*** STORED DATA

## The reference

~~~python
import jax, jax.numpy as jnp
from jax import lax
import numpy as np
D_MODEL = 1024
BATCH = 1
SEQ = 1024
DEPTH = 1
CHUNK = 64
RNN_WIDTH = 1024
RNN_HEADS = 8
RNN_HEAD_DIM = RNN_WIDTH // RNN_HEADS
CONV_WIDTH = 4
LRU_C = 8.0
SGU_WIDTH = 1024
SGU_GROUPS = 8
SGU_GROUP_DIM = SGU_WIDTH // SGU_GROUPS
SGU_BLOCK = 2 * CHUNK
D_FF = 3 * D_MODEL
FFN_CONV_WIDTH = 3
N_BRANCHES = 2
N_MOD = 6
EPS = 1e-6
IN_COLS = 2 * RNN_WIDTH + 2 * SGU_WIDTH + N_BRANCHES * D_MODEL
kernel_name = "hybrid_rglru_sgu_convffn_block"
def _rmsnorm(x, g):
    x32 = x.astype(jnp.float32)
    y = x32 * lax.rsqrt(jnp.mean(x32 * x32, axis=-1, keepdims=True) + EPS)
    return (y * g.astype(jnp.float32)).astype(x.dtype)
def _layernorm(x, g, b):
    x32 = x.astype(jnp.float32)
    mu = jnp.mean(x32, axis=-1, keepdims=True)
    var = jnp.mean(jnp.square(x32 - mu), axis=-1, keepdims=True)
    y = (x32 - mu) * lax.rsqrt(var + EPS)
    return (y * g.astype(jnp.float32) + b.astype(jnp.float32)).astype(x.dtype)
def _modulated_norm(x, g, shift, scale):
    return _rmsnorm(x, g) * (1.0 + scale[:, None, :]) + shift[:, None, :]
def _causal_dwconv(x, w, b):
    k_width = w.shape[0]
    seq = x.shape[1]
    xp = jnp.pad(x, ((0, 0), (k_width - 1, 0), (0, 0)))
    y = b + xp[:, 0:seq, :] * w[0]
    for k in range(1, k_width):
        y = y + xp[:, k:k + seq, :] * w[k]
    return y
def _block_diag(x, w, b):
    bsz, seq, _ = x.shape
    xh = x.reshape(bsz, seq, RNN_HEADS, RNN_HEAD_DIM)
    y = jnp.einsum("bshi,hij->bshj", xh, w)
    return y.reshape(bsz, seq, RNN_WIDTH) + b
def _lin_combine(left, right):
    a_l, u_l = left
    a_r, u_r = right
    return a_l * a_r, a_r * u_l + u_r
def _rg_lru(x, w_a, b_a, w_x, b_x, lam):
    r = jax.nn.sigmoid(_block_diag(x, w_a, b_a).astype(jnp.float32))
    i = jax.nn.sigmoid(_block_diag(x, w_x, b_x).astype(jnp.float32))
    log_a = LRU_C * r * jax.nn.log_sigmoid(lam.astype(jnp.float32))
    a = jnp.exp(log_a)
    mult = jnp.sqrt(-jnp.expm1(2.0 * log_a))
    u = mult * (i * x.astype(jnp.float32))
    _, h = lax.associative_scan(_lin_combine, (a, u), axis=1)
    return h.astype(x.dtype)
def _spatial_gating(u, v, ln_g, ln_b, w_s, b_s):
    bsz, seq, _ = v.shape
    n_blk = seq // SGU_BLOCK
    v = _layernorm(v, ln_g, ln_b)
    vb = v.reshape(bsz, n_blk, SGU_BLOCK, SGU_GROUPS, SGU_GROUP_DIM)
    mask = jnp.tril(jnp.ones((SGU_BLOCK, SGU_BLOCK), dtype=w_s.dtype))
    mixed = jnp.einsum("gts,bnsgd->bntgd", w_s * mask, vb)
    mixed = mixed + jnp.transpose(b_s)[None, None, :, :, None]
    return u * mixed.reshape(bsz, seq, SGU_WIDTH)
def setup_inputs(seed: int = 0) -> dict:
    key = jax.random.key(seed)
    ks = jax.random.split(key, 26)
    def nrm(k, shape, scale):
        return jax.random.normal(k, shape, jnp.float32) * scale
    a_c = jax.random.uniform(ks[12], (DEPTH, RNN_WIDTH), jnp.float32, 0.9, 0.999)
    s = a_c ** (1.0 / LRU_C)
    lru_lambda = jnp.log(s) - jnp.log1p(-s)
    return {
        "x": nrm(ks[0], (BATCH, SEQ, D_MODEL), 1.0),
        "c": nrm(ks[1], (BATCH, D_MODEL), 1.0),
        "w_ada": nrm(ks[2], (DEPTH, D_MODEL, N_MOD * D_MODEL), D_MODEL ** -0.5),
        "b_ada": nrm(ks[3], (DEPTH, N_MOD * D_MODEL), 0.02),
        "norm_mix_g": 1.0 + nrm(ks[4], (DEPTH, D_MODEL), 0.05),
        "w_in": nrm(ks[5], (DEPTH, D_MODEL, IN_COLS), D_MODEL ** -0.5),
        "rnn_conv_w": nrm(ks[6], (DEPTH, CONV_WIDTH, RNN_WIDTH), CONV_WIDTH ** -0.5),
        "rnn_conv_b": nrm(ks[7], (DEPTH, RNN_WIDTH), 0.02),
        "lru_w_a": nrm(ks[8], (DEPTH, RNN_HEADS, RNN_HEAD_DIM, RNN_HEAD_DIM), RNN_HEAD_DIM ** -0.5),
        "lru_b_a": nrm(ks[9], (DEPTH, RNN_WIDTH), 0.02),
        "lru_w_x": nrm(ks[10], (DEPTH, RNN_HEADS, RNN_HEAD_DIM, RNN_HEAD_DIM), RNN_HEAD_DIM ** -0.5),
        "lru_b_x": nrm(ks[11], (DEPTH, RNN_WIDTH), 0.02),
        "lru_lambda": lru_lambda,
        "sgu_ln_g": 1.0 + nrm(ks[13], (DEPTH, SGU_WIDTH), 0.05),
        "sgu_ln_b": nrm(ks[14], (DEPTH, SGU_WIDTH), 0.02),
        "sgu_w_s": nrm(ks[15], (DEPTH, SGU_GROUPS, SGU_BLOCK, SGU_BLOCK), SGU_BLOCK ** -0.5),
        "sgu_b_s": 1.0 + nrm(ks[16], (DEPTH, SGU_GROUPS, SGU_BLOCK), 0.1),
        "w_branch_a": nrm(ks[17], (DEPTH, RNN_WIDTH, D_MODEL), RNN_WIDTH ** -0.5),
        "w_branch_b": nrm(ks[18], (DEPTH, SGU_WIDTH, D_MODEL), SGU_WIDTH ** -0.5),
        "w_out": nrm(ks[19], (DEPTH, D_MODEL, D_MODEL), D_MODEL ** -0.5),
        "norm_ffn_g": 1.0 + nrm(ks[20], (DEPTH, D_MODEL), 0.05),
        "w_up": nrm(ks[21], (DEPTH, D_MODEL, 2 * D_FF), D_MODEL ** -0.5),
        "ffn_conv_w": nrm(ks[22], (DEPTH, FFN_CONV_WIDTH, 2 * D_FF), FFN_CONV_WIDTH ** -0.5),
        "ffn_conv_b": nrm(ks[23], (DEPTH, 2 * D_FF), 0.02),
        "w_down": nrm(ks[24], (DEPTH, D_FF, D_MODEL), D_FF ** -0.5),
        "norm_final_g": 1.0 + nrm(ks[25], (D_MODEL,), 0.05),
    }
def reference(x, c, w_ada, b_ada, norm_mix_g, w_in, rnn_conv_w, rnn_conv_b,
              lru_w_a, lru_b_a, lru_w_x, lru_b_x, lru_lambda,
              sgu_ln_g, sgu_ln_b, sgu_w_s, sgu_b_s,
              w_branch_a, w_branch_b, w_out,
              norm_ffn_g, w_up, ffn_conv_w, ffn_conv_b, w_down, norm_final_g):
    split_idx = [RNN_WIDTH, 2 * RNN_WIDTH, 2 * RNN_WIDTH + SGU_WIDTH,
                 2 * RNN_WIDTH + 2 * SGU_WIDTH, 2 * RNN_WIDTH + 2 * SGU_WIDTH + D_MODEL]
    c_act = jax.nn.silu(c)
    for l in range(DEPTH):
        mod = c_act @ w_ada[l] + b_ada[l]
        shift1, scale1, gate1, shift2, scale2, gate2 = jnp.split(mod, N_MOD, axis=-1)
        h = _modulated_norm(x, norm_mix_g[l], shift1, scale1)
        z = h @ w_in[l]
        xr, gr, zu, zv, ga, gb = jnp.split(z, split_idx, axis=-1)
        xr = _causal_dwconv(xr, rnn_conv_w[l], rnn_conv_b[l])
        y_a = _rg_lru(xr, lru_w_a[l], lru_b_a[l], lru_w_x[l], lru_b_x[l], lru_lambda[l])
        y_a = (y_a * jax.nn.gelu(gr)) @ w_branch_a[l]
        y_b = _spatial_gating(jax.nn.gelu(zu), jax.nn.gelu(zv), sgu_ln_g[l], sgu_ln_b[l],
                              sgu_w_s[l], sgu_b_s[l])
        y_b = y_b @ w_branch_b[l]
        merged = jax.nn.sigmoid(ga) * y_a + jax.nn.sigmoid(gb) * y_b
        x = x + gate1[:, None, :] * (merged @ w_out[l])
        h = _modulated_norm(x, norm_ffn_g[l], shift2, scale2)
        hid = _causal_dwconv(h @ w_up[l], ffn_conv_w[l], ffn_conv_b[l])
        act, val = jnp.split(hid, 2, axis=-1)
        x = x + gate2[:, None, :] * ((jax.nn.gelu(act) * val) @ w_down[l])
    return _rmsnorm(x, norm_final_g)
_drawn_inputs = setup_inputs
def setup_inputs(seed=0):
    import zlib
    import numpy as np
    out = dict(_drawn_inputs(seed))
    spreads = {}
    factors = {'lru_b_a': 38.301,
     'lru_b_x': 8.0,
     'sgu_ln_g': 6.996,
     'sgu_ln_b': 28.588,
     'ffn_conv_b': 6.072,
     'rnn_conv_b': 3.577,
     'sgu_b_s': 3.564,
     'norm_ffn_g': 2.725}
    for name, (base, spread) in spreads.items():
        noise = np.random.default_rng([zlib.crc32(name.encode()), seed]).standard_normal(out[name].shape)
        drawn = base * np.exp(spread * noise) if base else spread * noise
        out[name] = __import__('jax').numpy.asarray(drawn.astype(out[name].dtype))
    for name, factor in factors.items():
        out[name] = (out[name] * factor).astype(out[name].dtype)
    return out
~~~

******

◆ ABOUT THIS TASK: Copy task for the entries above: every line with the string "gelu".

◆ WORKED SOLUTION:
        y_a = (y_a * jax.nn.gelu(gr)) @ w_branch_a[l]
        y_b = _spatial_gating(jax.nn.gelu(zu), jax.nn.gelu(zv), sgu_ln_g[l], sgu_ln_b[l],
        x = x + gate2[:, None, :] * ((jax.nn.gelu(act) * val) @ w_down[l])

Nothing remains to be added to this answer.